**Work required**: Instruction for the data below: set down exactly the lines from the line with "Tile sm_736 (needed" to the line with "Core 0, ins I-739, InstMatmult", inclusive, and no others.

**Records to use**:
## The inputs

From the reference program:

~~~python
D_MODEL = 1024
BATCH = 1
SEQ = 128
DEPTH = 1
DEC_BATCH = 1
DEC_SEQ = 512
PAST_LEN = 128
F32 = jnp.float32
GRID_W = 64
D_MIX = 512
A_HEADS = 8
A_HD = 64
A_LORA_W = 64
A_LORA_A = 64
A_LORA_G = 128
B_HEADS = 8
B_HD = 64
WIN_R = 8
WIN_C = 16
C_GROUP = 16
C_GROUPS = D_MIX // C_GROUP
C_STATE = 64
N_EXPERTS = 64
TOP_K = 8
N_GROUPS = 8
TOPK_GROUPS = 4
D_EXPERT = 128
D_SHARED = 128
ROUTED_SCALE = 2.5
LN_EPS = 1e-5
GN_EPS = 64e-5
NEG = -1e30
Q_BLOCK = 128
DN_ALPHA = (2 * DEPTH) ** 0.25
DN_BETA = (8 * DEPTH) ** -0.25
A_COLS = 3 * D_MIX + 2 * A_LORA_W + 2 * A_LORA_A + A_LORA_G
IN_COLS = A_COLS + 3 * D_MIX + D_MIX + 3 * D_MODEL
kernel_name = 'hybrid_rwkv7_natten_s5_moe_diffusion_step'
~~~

* * *

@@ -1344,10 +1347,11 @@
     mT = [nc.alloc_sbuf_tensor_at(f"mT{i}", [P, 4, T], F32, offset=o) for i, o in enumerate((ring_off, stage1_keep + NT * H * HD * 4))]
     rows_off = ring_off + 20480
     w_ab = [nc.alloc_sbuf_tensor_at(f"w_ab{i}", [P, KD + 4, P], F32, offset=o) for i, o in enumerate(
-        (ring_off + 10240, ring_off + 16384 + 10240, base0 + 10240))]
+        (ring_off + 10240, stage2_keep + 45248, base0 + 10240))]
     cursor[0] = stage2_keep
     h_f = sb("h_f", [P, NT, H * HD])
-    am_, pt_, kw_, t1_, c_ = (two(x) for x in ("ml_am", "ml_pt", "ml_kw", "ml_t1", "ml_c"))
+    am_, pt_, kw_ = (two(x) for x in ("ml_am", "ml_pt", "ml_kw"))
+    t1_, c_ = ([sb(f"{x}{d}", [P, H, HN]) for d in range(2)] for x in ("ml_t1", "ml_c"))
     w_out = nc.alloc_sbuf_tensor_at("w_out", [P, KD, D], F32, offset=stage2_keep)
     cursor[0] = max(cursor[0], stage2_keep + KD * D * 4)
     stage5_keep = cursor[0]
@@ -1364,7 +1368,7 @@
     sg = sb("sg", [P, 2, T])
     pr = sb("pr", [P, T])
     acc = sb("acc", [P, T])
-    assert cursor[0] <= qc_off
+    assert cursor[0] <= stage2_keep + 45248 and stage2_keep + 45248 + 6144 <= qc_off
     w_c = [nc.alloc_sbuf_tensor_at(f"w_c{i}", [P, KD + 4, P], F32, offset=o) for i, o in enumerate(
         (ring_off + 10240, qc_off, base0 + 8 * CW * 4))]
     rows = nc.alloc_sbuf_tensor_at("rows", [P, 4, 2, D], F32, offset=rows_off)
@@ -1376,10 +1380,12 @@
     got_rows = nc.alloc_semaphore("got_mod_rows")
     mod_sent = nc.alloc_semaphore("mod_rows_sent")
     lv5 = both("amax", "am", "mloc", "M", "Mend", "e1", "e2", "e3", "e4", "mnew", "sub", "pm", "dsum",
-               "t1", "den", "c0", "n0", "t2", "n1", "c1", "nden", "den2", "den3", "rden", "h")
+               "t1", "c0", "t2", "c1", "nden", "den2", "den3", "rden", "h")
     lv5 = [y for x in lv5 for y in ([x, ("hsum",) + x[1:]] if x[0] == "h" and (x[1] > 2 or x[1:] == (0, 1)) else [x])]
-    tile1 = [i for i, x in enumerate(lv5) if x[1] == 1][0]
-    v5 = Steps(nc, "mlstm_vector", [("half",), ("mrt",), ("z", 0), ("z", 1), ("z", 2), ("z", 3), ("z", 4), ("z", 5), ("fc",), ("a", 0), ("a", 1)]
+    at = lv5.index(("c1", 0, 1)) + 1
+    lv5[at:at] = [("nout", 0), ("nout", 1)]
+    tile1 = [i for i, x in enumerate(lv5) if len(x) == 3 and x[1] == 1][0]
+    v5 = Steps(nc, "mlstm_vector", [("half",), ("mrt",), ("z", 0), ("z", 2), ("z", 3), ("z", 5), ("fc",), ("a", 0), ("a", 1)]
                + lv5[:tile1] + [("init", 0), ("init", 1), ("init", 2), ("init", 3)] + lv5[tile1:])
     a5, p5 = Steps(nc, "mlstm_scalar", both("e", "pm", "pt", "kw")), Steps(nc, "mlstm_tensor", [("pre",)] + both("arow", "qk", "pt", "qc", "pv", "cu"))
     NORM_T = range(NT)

==

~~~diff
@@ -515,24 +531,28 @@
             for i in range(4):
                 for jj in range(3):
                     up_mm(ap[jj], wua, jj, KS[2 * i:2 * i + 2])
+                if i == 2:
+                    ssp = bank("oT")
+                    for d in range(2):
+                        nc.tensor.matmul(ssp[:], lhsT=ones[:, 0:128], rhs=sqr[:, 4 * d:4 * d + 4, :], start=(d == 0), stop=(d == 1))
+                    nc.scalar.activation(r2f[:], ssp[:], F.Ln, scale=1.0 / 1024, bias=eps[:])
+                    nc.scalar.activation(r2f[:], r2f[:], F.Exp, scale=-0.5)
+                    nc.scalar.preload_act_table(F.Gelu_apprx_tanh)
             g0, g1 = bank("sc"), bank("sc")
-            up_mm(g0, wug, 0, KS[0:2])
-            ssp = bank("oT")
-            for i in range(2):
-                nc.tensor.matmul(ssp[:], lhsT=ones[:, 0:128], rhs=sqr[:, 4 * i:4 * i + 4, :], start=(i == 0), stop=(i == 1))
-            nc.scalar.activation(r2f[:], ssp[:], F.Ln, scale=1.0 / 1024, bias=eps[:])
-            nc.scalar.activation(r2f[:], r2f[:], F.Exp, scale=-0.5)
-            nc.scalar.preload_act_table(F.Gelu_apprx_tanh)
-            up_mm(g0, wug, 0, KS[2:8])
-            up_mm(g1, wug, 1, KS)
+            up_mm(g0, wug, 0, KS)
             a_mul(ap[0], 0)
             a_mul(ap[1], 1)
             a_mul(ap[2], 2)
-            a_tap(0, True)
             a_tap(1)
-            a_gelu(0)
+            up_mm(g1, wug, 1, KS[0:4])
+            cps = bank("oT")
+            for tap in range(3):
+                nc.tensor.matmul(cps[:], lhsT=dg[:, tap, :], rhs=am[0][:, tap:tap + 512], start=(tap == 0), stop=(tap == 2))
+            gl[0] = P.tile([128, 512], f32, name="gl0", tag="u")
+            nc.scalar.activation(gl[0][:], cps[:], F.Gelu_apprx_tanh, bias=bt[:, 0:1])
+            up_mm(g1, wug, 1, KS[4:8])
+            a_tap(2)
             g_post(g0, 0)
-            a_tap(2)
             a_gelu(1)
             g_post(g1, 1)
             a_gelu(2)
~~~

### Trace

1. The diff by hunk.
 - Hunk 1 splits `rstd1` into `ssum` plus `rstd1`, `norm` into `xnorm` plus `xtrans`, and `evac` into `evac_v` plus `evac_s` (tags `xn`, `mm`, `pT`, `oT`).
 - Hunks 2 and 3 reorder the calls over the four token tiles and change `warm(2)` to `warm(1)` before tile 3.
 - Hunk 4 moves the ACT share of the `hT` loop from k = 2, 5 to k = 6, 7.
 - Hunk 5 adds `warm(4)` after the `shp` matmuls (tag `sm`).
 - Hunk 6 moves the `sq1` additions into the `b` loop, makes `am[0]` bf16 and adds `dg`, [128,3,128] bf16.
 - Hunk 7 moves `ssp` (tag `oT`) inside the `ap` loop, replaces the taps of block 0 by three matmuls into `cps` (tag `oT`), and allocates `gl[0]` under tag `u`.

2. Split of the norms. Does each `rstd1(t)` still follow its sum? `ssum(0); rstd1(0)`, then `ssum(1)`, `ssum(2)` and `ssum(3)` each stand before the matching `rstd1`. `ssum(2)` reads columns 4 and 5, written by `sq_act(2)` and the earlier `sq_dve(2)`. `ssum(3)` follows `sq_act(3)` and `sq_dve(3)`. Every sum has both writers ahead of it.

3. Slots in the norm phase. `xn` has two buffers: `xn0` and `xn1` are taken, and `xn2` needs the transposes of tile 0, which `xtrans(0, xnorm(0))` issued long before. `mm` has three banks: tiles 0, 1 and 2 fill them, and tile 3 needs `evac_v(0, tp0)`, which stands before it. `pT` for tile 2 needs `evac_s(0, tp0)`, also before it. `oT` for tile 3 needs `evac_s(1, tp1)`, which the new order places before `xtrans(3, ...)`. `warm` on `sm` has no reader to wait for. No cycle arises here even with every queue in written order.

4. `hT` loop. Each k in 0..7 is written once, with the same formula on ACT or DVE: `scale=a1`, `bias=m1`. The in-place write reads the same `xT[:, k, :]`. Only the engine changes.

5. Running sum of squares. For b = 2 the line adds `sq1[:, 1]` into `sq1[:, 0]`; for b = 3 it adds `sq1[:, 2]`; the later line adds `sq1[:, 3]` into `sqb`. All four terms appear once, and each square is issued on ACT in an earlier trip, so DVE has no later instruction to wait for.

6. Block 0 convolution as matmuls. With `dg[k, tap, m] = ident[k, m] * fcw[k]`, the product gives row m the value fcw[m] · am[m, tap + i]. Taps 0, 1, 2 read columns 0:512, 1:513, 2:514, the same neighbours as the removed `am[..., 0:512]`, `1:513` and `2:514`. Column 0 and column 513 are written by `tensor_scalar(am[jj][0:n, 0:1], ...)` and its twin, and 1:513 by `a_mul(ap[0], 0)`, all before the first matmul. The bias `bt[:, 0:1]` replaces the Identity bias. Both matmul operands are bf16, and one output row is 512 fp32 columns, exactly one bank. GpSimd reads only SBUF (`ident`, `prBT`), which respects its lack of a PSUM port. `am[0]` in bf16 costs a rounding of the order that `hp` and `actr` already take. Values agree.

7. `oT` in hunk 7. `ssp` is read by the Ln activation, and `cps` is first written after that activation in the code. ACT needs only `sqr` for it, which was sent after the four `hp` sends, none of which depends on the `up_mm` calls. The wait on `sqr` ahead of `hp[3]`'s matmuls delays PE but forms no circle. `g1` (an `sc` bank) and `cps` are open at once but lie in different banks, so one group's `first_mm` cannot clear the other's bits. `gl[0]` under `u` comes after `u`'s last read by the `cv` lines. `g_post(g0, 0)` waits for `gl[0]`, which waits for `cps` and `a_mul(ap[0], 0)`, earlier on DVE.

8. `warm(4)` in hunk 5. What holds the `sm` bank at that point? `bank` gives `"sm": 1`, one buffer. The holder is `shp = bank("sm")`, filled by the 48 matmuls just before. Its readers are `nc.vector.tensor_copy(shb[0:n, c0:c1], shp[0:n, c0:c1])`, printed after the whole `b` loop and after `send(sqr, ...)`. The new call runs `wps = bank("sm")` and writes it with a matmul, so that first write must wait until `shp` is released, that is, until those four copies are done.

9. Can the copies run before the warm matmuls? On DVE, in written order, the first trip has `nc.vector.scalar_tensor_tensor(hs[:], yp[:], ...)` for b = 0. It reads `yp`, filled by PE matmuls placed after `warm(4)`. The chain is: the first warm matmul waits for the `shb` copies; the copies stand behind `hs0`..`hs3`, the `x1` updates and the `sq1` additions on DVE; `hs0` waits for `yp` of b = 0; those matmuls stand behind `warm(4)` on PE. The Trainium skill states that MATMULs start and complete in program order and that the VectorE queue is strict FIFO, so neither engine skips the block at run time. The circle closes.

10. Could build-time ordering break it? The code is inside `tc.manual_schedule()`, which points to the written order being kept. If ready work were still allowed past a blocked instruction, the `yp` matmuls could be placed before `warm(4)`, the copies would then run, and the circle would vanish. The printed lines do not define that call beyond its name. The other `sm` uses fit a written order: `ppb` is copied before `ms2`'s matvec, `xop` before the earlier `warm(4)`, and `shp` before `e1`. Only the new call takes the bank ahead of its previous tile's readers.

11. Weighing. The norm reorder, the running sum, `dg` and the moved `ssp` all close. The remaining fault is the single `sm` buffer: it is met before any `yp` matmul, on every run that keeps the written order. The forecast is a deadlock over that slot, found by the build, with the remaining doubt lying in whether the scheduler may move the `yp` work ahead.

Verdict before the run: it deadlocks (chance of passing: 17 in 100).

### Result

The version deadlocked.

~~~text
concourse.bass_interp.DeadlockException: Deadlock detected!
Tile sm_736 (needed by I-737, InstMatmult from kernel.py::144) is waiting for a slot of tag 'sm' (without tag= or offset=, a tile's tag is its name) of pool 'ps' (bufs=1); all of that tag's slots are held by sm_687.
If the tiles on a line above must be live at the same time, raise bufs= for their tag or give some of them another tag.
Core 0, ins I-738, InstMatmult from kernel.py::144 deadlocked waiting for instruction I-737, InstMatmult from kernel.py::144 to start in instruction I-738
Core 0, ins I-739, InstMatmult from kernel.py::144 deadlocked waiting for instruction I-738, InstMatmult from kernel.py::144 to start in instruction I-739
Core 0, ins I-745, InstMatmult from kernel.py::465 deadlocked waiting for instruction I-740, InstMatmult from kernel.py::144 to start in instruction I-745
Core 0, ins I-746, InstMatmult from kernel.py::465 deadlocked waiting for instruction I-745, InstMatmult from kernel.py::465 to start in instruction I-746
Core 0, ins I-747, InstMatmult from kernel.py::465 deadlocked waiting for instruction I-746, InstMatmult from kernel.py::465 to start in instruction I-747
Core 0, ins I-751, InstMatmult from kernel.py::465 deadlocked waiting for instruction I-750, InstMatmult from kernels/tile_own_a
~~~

**Your response**:
Tile sm_736 (needed by I-737, InstMatmult from kernel.py::144) is waiting for a slot of tag 'sm' (without tag= or offset=, a tile's tag is its name) of pool 'ps' (bufs=1); all of that tag's slots are held by sm_687.
If the tiles on a line above must be live at the same time, raise bufs= for their tag or give some of them another tag.
Core 0, ins I-738, InstMatmult from kernel.py::144 deadlocked waiting for instruction I-737, InstMatmult from kernel.py::144 to start in instruction I-738
Core 0, ins I-739, InstMatmult from kernel.py::144 deadlocked waiting for instruction I-738, InstMatmult from kernel.py::144 to start in instruction I-739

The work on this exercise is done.